_INSTRUCTIONS FOR THE TASK_:
Starting at the line below holding "DEC_SEQ = 512" and stopping at the line holding "P_OFF = AB_OFF + GLA_GATE_RANK", print every line exactly, both ends included, and leave the rest out.
** INFORMATION follows **
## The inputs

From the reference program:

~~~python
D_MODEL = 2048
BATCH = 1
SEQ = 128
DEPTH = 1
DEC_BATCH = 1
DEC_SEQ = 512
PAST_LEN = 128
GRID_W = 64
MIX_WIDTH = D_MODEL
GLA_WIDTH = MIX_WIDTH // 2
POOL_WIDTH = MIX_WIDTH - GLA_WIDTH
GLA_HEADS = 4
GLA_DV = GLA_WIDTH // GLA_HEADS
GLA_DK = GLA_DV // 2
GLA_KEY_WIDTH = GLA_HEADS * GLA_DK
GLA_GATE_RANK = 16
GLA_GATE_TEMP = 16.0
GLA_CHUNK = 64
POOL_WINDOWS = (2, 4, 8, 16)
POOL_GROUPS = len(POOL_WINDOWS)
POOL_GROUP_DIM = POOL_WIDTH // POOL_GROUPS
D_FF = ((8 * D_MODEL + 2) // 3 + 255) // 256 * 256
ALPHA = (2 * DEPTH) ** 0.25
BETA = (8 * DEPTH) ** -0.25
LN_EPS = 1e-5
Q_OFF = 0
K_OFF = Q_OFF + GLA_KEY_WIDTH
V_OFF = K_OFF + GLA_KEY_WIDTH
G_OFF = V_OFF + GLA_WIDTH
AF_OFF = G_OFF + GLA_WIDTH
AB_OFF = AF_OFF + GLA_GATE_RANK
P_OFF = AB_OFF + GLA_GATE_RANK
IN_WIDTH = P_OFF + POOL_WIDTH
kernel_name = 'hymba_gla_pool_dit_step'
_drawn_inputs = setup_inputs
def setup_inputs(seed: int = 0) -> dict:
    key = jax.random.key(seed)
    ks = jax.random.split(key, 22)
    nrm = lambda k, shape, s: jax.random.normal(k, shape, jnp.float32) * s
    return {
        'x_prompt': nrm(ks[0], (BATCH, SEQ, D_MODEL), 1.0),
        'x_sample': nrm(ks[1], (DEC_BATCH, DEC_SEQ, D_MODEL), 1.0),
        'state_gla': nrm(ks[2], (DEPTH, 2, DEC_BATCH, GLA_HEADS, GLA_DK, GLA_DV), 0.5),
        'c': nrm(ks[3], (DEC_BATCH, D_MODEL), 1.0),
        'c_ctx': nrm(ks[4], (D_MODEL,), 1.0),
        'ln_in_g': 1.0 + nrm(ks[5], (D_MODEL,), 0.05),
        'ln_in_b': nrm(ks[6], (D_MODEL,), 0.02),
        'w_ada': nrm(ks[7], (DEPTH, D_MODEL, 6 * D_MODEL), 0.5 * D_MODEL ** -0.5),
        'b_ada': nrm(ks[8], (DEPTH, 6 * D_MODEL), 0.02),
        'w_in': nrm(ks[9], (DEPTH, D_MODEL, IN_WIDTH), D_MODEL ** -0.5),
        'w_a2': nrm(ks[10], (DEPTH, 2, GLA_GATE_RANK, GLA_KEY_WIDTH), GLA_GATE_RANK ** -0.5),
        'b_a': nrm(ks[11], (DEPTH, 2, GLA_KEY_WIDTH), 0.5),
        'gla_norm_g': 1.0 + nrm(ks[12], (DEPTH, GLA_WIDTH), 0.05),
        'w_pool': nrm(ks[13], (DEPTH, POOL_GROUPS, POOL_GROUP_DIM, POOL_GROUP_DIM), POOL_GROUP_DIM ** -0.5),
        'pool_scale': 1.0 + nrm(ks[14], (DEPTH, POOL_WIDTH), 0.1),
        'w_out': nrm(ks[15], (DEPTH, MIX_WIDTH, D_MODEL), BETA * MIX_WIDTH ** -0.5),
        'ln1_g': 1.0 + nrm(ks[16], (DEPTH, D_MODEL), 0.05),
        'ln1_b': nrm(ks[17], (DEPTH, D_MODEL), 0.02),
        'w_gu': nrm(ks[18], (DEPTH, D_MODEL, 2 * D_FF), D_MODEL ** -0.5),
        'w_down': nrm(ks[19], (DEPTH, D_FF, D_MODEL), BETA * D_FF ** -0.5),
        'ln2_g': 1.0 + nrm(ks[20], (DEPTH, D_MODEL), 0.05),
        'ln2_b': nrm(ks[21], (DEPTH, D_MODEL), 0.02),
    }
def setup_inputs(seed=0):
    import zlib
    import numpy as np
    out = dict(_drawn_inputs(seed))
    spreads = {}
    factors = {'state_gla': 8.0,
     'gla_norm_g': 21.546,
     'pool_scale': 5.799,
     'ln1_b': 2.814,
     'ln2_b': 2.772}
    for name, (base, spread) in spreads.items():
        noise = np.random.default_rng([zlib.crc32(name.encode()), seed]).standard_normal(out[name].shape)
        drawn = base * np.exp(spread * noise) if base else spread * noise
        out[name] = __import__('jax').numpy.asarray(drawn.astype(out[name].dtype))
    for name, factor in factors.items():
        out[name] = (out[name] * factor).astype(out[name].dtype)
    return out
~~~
** End of INFORMATION **
_ANSWER SPACE_:
DEC_SEQ = 512
PAST_LEN = 128
GRID_W = 64
MIX_WIDTH = D_MODEL
GLA_WIDTH = MIX_WIDTH // 2
POOL_WIDTH = MIX_WIDTH - GLA_WIDTH
GLA_HEADS = 4
GLA_DV = GLA_WIDTH // GLA_HEADS
GLA_DK = GLA_DV // 2
GLA_KEY_WIDTH = GLA_HEADS * GLA_DK
GLA_GATE_RANK = 16
GLA_GATE_TEMP = 16.0
GLA_CHUNK = 64
POOL_WINDOWS = (2, 4, 8, 16)
POOL_GROUPS = len(POOL_WINDOWS)
POOL_GROUP_DIM = POOL_WIDTH // POOL_GROUPS
D_FF = ((8 * D_MODEL + 2) // 3 + 255) // 256 * 256
ALPHA = (2 * DEPTH) ** 0.25
BETA = (8 * DEPTH) ** -0.25
LN_EPS = 1e-5
Q_OFF = 0
K_OFF = Q_OFF + GLA_KEY_WIDTH
V_OFF = K_OFF + GLA_KEY_WIDTH
G_OFF = V_OFF + GLA_WIDTH
AF_OFF = G_OFF + GLA_WIDTH
AB_OFF = AF_OFF + GLA_GATE_RANK
P_OFF = AB_OFF + GLA_GATE_RANK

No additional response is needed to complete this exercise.